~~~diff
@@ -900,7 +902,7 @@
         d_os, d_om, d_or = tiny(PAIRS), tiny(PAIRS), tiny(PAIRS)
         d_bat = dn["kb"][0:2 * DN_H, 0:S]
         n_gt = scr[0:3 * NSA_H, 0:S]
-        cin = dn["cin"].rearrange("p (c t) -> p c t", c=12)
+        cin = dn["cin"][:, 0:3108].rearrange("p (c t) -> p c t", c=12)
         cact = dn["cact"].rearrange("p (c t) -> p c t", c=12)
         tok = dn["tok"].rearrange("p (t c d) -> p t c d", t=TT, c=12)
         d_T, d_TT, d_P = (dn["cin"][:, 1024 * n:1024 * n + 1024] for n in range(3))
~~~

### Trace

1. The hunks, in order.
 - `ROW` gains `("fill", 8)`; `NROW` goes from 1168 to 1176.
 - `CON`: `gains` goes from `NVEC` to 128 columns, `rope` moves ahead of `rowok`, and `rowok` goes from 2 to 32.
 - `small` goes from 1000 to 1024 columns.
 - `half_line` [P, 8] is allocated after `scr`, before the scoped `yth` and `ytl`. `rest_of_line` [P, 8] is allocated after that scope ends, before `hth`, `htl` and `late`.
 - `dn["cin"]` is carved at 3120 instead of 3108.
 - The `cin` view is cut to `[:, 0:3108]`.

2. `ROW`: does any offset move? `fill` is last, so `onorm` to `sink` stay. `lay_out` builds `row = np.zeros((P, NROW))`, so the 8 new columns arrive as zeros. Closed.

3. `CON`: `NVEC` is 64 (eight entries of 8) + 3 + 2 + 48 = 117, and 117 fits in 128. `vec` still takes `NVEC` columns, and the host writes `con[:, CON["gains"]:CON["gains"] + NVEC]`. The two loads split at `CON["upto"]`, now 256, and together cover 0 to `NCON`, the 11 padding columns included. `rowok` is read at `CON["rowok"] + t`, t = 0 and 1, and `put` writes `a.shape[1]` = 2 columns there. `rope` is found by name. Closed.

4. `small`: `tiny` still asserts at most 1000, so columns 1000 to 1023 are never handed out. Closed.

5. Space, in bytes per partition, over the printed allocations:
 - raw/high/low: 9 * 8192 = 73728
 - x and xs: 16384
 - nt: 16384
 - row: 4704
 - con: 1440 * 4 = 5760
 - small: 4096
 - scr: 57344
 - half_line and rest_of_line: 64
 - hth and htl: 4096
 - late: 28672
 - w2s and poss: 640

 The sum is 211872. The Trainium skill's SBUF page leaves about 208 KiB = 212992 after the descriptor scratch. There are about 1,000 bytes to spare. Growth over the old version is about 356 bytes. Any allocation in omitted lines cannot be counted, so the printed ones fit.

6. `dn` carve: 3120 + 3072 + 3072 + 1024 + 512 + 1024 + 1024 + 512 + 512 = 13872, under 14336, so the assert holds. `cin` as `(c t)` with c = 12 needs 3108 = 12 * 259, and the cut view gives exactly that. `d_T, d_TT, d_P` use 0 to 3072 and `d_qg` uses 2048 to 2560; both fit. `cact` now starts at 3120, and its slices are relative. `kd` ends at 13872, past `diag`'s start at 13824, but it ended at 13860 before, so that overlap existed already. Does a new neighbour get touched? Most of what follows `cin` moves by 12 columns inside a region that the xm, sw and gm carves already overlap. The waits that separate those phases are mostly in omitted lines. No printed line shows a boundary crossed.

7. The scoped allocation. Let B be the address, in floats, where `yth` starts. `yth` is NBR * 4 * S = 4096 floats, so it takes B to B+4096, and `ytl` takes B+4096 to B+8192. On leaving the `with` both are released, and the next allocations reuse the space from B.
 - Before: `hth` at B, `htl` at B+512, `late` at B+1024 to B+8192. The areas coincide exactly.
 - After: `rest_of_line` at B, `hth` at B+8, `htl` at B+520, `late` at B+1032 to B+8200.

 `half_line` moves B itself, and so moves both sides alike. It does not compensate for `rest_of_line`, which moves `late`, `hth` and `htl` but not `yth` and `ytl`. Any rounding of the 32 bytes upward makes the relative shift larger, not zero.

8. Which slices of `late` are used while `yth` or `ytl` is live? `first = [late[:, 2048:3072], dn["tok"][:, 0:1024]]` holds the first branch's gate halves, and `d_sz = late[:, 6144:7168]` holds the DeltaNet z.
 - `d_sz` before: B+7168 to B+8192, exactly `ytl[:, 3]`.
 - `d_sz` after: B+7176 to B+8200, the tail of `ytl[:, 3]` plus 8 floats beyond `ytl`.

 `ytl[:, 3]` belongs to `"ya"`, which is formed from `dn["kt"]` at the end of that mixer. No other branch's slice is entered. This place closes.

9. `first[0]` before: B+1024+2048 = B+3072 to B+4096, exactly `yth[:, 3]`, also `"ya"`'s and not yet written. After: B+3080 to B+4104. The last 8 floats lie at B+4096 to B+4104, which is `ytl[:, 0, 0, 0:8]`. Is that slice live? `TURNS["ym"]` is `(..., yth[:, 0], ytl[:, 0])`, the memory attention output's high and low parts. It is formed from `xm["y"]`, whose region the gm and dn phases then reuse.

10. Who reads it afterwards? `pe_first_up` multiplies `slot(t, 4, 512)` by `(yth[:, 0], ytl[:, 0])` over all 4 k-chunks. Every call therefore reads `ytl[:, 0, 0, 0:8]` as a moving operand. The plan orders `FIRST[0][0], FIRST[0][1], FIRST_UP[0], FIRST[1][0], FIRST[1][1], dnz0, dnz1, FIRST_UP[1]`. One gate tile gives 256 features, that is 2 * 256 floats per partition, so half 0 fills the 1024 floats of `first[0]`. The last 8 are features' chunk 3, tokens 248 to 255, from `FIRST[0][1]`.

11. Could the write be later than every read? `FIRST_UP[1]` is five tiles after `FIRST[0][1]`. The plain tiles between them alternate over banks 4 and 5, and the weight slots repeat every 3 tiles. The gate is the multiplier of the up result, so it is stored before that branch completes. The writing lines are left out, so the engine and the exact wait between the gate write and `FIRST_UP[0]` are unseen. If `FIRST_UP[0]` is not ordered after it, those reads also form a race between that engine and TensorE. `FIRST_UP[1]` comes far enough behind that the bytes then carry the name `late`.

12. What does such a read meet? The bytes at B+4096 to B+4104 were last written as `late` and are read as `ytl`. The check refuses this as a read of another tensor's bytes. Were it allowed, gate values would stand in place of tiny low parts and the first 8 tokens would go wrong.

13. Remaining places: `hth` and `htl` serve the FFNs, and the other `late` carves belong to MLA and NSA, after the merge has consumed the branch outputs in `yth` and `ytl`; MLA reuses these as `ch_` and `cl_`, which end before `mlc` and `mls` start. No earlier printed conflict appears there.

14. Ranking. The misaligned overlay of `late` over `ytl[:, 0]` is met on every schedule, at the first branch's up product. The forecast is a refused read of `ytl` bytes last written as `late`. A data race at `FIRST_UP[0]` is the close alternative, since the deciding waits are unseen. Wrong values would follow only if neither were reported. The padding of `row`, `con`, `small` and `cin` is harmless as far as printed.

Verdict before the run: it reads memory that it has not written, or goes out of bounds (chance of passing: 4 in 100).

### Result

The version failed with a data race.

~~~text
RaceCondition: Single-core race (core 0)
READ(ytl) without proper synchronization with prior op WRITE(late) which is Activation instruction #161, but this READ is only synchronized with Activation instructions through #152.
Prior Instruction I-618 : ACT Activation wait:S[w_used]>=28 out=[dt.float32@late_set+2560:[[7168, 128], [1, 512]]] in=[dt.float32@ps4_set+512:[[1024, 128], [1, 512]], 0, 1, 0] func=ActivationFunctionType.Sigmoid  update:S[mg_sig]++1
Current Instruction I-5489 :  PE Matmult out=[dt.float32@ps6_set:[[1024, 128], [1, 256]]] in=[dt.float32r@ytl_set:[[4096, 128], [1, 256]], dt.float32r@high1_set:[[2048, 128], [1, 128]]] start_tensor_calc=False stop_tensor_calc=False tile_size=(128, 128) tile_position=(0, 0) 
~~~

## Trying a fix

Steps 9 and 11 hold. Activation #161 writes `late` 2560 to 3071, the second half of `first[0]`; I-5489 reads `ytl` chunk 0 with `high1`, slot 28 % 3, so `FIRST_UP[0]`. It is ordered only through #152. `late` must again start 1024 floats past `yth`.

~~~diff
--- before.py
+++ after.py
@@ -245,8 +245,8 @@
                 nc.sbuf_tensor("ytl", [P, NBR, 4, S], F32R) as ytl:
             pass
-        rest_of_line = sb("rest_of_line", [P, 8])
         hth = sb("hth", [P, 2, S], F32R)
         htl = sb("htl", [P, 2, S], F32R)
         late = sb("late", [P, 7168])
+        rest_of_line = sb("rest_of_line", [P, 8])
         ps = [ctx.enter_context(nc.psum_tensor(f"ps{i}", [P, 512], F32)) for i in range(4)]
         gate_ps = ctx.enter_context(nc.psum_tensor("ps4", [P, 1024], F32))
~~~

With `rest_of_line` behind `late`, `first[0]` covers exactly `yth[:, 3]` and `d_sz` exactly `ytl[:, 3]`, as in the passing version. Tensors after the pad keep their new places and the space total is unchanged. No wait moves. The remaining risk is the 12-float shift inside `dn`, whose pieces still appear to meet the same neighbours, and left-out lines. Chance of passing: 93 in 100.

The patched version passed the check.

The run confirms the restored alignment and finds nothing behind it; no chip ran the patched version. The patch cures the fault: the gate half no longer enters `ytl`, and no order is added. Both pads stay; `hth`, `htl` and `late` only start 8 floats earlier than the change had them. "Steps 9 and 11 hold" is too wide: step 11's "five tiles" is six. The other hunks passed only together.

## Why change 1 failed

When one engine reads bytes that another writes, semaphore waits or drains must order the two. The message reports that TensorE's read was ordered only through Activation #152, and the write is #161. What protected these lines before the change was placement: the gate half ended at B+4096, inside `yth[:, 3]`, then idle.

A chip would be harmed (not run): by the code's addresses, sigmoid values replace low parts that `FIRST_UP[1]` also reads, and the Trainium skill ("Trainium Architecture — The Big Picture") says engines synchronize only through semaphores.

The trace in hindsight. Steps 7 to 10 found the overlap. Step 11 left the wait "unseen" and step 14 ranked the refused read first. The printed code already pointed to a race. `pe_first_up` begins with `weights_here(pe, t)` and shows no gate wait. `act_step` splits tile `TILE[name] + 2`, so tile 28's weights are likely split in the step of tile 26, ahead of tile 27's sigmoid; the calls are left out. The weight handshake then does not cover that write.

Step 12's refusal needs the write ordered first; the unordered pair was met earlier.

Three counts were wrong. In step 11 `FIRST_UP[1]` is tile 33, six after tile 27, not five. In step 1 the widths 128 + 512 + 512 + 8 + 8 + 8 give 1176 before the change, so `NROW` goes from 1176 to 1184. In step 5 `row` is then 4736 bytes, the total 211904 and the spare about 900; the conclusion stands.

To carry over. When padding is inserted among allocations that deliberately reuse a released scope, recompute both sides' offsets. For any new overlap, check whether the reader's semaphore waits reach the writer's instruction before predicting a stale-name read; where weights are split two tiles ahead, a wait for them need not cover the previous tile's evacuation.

## Problem requirements:
Restate word for word the entries above, starting at the line with "- raw/high/low: 9 * 8192 = 73728" and ending at the line with "The sum is 211872.", inclusive, and no others.

## Final answer:
 - raw/high/low: 9 * 8192 = 73728
 - x and xs: 16384
 - nt: 16384
 - row: 4704
 - con: 1440 * 4 = 5760
 - small: 4096
 - scr: 57344
 - half_line and rest_of_line: 64
 - hth and htl: 4096
 - late: 28672
 - w2s and poss: 640

 The sum is 211872. The Trainium skill's SBUF page leaves about 208 KiB = 212992 after the descriptor scratch. There are about 1,000 bytes to spare. Growth over the old version is about 356 bytes. Any allocation in omitted lines cannot be counted, so the printed ones fit.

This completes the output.